● **TRY IT**: Using the records that follow, count the lines containing the word "astype" and give that number only.

● **PROVIDED RECORDS**:
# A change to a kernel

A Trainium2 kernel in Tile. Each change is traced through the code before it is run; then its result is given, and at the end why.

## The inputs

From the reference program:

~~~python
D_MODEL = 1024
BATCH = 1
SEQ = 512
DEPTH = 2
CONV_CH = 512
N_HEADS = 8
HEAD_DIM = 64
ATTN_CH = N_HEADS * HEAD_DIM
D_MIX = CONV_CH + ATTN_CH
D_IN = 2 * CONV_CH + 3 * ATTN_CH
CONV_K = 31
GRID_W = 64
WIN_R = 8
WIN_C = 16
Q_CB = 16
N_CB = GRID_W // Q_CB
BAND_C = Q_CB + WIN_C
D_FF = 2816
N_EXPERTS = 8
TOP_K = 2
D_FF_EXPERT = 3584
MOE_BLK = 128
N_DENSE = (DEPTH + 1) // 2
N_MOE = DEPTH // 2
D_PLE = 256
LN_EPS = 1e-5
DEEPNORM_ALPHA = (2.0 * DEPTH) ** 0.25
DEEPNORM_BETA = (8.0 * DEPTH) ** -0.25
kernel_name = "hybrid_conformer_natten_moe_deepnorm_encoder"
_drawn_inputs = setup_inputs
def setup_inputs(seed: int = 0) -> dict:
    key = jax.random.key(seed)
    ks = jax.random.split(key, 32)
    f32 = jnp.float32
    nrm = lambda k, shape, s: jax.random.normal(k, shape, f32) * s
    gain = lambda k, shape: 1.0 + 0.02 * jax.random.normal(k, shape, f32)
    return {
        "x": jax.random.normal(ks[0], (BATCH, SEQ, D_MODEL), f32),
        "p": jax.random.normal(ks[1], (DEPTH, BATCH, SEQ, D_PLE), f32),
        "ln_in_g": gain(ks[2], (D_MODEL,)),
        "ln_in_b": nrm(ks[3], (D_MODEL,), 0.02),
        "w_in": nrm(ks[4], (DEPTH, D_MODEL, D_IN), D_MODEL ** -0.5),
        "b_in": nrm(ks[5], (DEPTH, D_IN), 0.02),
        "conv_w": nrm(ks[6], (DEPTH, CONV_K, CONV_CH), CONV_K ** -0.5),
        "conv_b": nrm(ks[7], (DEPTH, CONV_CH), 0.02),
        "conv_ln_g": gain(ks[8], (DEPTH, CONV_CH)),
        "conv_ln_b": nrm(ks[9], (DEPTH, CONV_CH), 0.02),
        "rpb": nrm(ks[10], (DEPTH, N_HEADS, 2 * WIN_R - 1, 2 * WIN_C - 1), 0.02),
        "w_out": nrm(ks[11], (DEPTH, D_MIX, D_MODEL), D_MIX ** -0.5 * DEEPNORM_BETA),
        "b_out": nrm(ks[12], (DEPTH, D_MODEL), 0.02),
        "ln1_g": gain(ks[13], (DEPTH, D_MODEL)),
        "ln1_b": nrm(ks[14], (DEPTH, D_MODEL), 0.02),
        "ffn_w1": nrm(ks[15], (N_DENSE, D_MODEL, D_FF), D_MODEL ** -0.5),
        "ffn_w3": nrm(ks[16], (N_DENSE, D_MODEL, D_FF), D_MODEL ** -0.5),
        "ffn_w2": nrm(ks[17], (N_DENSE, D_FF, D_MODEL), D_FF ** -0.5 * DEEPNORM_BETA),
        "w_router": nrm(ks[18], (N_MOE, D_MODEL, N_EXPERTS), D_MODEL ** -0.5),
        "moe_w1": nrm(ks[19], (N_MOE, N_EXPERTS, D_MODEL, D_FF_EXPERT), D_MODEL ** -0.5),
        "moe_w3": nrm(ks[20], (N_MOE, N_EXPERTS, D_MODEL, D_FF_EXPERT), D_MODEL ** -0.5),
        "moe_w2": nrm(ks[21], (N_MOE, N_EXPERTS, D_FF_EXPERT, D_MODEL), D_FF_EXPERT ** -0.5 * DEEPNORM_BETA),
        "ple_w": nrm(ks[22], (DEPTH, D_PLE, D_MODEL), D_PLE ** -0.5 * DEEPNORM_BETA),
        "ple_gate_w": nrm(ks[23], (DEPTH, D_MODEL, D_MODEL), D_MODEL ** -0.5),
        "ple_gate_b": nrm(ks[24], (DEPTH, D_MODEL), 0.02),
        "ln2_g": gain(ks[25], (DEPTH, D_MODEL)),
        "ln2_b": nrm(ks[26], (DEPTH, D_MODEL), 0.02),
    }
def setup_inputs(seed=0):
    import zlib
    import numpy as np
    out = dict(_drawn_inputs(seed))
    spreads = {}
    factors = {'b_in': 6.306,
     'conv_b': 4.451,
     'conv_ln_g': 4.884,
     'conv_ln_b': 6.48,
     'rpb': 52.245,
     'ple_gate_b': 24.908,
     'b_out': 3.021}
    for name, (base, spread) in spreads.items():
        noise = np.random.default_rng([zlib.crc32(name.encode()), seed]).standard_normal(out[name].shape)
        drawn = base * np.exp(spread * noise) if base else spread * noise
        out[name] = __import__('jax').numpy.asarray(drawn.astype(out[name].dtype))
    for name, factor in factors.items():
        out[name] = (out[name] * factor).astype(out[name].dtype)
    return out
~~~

● **RESPONSE TO THE TASK**: 2